━━━━━ Working data ━━━━━

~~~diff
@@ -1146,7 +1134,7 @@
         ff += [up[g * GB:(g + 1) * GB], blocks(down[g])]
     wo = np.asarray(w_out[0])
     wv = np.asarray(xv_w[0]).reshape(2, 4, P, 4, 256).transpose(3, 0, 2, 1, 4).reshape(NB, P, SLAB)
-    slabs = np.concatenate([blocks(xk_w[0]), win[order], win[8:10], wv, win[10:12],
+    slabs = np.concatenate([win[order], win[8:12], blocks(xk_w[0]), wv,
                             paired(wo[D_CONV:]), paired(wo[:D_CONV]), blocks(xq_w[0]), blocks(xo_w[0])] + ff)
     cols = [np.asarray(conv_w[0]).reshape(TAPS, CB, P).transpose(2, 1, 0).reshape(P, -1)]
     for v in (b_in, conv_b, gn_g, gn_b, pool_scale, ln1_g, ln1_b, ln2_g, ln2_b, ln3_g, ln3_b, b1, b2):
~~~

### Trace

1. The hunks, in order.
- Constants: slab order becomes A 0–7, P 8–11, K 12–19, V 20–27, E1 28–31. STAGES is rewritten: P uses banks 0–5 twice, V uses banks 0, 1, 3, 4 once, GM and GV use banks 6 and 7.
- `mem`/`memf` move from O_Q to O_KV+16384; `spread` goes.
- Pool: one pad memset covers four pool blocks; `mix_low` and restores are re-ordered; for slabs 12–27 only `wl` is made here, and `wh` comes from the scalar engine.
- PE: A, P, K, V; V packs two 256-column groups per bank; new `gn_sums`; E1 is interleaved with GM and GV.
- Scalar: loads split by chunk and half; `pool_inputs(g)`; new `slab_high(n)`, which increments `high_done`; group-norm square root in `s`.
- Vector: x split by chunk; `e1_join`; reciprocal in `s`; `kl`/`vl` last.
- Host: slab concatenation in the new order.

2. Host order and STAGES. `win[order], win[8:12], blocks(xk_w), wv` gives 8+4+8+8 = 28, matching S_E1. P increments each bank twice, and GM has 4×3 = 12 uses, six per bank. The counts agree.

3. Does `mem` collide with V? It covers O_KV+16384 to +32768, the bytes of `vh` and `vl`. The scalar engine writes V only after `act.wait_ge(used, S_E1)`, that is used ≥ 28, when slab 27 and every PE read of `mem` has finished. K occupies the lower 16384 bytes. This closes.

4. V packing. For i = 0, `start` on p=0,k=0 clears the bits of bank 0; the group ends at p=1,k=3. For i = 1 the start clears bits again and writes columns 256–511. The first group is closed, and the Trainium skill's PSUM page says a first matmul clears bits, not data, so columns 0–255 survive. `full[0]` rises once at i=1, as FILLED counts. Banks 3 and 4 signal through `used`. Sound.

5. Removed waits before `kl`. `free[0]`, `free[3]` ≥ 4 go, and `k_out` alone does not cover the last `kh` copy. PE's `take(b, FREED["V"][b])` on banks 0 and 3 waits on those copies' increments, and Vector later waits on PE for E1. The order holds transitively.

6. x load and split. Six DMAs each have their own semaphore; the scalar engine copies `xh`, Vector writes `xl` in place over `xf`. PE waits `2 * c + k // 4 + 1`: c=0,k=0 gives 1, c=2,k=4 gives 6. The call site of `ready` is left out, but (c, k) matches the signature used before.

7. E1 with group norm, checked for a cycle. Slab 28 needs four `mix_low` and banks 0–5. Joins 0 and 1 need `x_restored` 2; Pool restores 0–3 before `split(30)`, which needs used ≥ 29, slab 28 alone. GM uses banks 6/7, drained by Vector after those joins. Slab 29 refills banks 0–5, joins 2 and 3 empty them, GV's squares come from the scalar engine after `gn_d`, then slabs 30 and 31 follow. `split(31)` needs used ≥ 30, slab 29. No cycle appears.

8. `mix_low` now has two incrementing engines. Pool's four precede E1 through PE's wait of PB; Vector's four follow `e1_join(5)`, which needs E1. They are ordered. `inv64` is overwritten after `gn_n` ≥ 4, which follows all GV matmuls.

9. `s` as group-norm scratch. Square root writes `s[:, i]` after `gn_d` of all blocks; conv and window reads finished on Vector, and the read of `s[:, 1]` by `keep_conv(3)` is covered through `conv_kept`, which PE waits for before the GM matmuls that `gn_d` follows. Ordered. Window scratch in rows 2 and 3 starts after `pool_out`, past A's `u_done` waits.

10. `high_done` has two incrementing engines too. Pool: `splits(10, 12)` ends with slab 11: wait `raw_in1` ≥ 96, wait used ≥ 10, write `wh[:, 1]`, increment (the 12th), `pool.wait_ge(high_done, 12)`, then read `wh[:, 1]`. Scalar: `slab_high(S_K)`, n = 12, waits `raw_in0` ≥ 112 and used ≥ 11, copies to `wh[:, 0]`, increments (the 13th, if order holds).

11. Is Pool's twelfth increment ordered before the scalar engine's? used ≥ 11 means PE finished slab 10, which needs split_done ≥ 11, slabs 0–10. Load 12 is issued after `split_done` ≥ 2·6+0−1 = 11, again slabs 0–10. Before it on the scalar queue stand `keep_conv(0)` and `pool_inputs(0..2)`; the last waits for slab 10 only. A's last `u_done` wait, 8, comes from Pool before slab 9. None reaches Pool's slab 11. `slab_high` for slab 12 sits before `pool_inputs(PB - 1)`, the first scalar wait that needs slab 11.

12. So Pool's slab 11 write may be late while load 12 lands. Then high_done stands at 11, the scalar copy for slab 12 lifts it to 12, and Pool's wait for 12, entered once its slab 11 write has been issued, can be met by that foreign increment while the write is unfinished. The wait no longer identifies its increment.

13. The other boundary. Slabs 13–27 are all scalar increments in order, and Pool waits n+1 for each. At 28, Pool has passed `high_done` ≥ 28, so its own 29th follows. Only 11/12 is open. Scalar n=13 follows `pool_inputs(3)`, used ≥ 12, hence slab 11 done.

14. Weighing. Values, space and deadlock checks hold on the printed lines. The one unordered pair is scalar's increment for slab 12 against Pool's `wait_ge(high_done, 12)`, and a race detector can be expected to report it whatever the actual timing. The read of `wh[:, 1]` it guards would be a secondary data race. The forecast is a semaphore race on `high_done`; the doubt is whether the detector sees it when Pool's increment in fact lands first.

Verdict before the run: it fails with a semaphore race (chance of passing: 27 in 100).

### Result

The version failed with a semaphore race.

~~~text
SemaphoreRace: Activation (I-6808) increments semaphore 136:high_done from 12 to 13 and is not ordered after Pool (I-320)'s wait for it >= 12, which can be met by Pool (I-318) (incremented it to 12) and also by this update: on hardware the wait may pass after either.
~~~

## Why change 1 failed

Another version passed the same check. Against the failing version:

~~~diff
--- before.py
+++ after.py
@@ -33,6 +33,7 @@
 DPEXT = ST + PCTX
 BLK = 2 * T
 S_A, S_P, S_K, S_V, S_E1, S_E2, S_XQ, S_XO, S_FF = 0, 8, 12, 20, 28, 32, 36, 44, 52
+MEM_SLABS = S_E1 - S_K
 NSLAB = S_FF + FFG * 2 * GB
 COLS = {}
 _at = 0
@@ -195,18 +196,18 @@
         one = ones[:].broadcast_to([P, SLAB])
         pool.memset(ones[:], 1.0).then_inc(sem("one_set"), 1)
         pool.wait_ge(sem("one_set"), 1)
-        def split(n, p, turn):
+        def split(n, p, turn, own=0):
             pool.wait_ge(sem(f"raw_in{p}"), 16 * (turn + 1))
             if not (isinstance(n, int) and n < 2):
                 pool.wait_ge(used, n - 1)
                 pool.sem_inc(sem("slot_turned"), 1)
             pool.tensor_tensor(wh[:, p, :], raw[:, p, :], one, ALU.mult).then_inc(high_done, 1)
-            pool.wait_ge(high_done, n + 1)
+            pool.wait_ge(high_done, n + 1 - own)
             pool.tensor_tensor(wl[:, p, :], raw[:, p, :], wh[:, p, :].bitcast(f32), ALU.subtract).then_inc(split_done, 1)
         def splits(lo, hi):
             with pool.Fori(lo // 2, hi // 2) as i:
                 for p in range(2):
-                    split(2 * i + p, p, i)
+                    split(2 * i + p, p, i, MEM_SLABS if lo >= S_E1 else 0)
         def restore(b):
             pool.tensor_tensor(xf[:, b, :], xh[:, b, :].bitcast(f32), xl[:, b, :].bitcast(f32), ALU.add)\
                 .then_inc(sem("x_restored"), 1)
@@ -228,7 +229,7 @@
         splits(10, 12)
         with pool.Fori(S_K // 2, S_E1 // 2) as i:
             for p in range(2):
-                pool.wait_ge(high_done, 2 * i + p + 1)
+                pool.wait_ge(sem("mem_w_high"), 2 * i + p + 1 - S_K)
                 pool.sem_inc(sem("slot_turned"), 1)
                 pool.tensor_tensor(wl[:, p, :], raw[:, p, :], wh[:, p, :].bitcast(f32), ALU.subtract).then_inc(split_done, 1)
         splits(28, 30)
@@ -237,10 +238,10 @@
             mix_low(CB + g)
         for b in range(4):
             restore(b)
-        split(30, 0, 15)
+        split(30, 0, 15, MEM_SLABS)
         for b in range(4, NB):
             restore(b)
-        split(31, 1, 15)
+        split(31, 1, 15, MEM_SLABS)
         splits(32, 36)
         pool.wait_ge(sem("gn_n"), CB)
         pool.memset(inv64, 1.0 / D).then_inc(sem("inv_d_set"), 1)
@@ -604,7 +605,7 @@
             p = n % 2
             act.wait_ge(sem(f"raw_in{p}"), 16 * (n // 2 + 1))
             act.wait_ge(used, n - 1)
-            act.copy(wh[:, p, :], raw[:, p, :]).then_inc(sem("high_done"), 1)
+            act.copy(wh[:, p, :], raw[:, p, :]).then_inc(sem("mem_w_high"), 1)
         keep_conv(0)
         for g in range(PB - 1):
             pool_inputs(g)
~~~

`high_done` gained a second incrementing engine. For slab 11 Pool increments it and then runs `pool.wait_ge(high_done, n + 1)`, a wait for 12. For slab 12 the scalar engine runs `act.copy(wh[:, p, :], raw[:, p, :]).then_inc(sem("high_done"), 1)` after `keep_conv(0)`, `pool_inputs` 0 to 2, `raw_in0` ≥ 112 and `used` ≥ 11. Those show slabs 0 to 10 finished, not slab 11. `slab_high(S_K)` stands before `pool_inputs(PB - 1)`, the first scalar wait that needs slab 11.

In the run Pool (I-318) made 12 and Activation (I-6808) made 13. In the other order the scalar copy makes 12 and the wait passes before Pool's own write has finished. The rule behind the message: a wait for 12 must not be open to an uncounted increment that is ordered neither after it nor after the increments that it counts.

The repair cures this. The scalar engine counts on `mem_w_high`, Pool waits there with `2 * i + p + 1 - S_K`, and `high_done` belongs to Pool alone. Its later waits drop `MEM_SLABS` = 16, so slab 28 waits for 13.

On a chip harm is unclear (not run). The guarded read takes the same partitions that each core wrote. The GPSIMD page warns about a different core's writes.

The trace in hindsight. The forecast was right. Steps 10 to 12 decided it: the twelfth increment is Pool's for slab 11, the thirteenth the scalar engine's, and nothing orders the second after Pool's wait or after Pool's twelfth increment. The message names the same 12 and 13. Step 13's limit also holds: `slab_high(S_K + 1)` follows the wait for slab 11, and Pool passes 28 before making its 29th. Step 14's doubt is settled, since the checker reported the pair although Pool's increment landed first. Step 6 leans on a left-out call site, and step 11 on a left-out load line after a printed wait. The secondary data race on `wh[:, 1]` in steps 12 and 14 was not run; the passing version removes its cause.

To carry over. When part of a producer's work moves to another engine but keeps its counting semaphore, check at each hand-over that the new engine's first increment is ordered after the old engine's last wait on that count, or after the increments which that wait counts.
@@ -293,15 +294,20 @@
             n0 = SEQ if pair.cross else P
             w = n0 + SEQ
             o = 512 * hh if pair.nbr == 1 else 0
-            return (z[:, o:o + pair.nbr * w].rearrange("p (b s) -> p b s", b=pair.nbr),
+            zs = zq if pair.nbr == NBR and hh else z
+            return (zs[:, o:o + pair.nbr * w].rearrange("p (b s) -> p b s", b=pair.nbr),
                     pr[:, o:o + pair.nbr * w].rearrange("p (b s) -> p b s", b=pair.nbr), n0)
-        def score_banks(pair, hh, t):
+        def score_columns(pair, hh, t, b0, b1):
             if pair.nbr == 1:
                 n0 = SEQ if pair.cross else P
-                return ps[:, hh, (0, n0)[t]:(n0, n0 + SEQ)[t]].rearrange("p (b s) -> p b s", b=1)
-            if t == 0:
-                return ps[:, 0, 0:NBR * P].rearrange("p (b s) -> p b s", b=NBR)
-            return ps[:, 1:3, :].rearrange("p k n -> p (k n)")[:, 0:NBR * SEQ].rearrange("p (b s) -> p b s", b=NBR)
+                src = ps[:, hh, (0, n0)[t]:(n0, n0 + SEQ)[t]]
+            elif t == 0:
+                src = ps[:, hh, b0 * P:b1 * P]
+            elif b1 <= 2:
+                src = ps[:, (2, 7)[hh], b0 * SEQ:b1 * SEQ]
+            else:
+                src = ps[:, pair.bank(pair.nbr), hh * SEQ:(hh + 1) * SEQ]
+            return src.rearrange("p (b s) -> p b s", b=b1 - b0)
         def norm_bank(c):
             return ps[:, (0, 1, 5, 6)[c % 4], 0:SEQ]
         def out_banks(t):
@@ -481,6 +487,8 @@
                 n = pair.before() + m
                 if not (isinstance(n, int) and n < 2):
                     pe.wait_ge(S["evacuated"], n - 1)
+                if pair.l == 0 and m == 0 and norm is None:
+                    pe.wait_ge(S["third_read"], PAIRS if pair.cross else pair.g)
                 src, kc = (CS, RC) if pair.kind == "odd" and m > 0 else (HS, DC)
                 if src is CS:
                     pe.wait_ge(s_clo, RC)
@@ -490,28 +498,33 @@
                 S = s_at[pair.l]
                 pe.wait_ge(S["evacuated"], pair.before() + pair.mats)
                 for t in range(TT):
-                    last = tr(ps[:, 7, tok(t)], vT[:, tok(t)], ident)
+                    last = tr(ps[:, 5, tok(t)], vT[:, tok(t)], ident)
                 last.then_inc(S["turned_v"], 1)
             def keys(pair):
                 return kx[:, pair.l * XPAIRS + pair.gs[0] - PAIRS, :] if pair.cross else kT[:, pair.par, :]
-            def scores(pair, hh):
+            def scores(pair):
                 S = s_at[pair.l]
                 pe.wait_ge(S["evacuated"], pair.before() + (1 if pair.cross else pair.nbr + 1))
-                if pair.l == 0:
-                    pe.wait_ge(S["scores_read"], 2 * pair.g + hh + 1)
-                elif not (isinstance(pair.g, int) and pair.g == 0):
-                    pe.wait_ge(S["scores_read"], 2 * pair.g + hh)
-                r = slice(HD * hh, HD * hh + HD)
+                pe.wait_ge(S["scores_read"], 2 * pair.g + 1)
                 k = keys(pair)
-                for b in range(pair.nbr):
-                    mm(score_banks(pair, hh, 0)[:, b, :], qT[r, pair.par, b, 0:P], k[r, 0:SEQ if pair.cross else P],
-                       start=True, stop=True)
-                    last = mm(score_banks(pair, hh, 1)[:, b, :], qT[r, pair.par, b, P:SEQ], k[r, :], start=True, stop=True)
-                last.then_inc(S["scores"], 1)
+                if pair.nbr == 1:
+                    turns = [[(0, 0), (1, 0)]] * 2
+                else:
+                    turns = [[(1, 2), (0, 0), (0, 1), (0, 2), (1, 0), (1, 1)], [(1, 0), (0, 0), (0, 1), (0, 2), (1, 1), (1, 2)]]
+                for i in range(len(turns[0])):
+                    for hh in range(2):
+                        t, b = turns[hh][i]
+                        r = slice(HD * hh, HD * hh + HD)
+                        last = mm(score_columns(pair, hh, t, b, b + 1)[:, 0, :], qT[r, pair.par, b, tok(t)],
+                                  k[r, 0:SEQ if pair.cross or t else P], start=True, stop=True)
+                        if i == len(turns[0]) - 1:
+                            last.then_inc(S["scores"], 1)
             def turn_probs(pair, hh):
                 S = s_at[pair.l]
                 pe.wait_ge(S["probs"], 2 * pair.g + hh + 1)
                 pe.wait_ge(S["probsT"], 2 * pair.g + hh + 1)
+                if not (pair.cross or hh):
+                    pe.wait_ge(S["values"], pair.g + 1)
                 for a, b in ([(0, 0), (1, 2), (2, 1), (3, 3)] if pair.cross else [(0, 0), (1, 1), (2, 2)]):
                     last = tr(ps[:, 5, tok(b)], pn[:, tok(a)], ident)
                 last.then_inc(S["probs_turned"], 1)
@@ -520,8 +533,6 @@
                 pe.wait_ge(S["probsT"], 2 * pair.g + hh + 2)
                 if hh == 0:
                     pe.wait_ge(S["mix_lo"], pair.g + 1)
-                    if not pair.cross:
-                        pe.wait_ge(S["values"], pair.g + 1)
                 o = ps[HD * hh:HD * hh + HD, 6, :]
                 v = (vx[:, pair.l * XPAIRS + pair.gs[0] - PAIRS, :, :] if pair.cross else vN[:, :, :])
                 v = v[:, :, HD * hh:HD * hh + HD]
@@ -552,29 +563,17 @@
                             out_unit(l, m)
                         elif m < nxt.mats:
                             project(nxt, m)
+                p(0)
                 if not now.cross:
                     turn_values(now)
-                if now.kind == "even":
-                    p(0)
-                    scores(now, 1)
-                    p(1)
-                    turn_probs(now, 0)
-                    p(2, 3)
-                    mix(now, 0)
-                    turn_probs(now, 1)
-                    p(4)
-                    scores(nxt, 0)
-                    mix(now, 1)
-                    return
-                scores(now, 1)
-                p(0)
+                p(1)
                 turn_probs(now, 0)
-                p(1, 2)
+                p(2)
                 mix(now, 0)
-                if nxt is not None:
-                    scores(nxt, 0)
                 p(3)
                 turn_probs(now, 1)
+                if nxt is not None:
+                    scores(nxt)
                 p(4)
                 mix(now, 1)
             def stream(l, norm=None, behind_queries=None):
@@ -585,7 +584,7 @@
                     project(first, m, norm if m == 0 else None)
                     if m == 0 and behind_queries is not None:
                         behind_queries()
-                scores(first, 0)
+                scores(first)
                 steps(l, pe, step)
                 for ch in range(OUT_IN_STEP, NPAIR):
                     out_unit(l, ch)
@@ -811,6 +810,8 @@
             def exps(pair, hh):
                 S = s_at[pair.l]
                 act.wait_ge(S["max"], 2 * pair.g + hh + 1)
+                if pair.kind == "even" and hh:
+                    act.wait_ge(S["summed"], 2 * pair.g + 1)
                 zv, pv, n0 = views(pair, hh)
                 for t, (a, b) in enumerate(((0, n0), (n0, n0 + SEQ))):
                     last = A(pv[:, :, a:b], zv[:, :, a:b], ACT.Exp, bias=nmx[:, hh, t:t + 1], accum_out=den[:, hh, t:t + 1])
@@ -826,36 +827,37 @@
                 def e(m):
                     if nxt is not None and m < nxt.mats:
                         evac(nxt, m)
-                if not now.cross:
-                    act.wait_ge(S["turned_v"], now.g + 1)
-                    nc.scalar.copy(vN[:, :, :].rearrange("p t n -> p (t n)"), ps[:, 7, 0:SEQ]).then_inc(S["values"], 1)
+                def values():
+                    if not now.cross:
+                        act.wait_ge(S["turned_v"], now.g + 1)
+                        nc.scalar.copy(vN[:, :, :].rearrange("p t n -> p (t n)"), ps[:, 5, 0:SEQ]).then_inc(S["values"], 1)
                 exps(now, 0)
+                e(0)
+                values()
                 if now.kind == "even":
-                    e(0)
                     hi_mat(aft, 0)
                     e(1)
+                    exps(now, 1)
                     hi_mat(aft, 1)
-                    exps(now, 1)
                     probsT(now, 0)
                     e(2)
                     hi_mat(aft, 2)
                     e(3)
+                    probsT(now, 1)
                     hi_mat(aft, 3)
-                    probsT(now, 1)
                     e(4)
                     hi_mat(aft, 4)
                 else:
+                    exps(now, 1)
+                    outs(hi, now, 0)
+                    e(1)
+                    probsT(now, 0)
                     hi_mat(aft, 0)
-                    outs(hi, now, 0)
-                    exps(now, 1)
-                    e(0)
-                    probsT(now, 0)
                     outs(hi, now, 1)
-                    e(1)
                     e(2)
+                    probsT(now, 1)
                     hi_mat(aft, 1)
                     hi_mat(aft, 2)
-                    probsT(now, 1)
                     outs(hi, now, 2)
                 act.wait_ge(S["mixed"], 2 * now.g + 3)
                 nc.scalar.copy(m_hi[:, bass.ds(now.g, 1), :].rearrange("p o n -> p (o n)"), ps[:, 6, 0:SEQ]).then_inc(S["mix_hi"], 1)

━━━━━

**Assigned task:** Give back, unchanged, the run of lines in the listing above that begins at the line containing "bytes. This closes." and ends at the line containing "all GV matmuls.", both included.

**Response for this exercise:**
3. Does `mem` collide with V? It covers O_KV+16384 to +32768, the bytes of `vh` and `vl`. The scalar engine writes V only after `act.wait_ge(used, S_E1)`, that is used ≥ 28, when slab 27 and every PE read of `mem` has finished. K occupies the lower 16384 bytes. This closes.

4. V packing. For i = 0, `start` on p=0,k=0 clears the bits of bank 0; the group ends at p=1,k=3. For i = 1 the start clears bits again and writes columns 256–511. The first group is closed, and the Trainium skill's PSUM page says a first matmul clears bits, not data, so columns 0–255 survive. `full[0]` rises once at i=1, as FILLED counts. Banks 3 and 4 signal through `used`. Sound.

5. Removed waits before `kl`. `free[0]`, `free[3]` ≥ 4 go, and `k_out` alone does not cover the last `kh` copy. PE's `take(b, FREED["V"][b])` on banks 0 and 3 waits on those copies' increments, and Vector later waits on PE for E1. The order holds transitively.

6. x load and split. Six DMAs each have their own semaphore; the scalar engine copies `xh`, Vector writes `xl` in place over `xf`. PE waits `2 * c + k // 4 + 1`: c=0,k=0 gives 1, c=2,k=4 gives 6. The call site of `ready` is left out, but (c, k) matches the signature used before.

7. E1 with group norm, checked for a cycle. Slab 28 needs four `mix_low` and banks 0–5. Joins 0 and 1 need `x_restored` 2; Pool restores 0–3 before `split(30)`, which needs used ≥ 29, slab 28 alone. GM uses banks 6/7, drained by Vector after those joins. Slab 29 refills banks 0–5, joins 2 and 3 empty them, GV's squares come from the scalar engine after `gn_d`, then slabs 30 and 31 follow. `split(31)` needs used ≥ 30, slab 29. No cycle appears.

8. `mix_low` now has two incrementing engines. Pool's four precede E1 through PE's wait of PB; Vector's four follow `e1_join(5)`, which needs E1. They are ordered. `inv64` is overwritten after `gn_n` ≥ 4, which follows all GV matmuls.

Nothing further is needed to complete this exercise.